======== INFORMATION SHOWN
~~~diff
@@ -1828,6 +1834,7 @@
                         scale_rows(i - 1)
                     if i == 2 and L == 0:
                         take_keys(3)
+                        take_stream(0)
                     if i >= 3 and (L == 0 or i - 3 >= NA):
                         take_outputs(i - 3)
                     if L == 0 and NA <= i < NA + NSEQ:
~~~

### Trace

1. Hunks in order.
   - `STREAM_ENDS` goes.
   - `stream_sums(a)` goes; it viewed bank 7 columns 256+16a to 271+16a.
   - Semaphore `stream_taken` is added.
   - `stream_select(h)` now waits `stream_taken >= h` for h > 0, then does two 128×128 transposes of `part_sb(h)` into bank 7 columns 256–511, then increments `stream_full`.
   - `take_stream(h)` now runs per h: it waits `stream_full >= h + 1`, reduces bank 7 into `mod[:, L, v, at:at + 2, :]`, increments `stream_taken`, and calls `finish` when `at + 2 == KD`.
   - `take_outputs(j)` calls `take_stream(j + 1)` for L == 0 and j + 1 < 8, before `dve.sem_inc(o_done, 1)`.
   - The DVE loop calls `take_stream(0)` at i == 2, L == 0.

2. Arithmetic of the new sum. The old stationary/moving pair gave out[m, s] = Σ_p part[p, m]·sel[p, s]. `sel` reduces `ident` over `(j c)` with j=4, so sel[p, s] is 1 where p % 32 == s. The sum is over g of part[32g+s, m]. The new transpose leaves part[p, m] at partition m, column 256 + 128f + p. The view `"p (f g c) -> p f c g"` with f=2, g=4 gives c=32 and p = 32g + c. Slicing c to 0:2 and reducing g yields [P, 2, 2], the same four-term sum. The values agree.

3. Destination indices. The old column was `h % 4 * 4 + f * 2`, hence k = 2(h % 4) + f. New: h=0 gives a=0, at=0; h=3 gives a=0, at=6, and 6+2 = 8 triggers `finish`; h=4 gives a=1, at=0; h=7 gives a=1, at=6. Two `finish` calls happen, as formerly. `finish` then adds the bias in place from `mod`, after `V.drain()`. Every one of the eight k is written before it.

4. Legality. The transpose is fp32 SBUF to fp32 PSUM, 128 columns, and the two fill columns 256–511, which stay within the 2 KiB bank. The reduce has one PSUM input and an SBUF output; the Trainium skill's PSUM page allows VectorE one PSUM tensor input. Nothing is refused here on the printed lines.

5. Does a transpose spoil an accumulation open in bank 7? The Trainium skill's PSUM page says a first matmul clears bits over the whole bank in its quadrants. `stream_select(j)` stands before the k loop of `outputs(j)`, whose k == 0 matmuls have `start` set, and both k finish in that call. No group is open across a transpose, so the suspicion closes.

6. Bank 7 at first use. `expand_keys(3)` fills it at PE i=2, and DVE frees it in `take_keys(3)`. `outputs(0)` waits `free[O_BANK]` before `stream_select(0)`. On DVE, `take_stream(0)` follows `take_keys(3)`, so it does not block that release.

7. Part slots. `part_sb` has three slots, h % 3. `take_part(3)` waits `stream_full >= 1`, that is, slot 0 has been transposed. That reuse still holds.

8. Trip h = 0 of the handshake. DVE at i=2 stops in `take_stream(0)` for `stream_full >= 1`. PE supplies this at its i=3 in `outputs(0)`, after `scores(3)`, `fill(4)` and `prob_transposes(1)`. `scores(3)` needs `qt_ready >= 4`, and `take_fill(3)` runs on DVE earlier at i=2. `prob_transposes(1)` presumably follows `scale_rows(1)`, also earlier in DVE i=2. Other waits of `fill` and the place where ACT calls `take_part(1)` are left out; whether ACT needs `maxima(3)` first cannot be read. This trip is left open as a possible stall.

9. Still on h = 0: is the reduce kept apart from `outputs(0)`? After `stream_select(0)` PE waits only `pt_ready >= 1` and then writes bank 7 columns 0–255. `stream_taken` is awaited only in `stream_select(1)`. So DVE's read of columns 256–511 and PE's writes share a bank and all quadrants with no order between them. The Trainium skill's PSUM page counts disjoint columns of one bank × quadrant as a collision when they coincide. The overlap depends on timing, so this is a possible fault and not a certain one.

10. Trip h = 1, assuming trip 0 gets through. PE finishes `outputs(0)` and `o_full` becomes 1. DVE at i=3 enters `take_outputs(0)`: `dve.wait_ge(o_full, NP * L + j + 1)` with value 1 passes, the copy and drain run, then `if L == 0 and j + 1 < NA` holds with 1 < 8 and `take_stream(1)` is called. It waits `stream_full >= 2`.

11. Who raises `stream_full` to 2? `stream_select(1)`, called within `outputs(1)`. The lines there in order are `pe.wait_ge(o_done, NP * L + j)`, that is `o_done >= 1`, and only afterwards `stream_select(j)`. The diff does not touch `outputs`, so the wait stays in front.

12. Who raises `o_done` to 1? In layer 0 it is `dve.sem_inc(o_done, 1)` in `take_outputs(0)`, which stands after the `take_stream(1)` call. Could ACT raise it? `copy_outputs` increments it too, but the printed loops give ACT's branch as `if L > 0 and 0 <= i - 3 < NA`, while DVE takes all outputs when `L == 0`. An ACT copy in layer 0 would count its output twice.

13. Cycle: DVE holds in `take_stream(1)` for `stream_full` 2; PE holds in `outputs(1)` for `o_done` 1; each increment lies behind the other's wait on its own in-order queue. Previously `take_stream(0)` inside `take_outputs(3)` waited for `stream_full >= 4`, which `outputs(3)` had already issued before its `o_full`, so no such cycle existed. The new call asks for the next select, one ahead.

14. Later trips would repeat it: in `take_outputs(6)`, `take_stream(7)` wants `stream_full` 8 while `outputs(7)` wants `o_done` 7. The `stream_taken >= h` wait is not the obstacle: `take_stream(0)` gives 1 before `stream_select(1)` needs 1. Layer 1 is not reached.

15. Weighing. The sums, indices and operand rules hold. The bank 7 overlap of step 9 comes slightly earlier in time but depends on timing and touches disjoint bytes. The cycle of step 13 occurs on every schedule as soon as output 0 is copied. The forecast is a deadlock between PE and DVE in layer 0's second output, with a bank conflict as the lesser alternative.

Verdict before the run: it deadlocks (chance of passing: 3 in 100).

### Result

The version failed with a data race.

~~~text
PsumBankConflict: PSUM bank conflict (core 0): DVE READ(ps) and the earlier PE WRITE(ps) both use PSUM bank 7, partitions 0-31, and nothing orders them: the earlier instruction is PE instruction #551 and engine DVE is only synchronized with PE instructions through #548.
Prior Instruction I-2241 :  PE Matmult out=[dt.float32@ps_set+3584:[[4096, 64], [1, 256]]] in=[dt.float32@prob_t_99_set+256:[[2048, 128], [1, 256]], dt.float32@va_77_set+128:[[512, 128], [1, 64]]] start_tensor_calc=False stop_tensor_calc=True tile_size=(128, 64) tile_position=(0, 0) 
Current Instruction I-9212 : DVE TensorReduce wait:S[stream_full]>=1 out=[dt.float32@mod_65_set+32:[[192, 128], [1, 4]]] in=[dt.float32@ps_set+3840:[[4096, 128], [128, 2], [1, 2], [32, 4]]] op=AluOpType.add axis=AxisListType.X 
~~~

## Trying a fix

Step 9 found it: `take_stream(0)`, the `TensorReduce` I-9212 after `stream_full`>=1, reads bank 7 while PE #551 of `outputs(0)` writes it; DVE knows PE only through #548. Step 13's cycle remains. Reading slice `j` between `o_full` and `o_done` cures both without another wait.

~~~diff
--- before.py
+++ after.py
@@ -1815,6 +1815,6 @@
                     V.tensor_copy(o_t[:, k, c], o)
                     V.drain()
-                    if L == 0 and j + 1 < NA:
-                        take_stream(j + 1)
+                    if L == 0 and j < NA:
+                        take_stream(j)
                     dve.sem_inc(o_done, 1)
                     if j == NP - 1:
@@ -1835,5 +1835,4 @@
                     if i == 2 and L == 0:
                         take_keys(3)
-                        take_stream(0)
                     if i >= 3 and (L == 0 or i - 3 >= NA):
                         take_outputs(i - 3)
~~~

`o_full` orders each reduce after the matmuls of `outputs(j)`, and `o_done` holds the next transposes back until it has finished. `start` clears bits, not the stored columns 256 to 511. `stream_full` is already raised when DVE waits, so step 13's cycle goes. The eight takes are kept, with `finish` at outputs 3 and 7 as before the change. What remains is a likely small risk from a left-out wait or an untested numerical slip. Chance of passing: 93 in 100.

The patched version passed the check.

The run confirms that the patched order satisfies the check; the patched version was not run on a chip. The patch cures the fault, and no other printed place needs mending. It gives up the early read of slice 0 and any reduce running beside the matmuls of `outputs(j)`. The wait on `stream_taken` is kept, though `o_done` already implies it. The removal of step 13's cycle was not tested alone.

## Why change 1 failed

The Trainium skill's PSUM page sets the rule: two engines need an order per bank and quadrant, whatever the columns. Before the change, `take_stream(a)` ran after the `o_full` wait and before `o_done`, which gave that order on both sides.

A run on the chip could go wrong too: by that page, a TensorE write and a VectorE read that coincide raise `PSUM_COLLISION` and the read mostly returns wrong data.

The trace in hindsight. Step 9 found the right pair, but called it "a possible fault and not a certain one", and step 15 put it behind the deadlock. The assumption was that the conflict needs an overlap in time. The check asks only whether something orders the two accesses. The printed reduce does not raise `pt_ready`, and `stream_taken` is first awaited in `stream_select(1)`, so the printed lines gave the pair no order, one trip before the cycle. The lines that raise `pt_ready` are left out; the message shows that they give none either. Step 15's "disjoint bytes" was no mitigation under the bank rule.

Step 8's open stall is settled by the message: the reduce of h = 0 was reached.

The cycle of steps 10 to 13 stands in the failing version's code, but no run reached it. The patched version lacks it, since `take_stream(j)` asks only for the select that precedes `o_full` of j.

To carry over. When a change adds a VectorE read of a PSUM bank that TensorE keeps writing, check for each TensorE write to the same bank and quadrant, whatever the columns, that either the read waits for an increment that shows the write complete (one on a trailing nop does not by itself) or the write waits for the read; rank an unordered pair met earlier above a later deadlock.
================
PROBLEM DETAILS | All that is wanted is a faithful reproduction of the line above with "0, then does", the line with "now runs per", and every line in between.

SOLUTION FOR THIS EXERCISE |
   - `stream_select(h)` now waits `stream_taken >= h` for h > 0, then does two 128×128 transposes of `part_sb(h)` into bank 7 columns 256–511, then increments `stream_full`.
   - `take_stream(h)` now runs per h: it waits `stream_full >= h + 1`, reduces bank 7 into `mod[:, L, v, at:at + 2, :]`, increments `stream_taken`, and calls `finish` when `at + 2 == KD`.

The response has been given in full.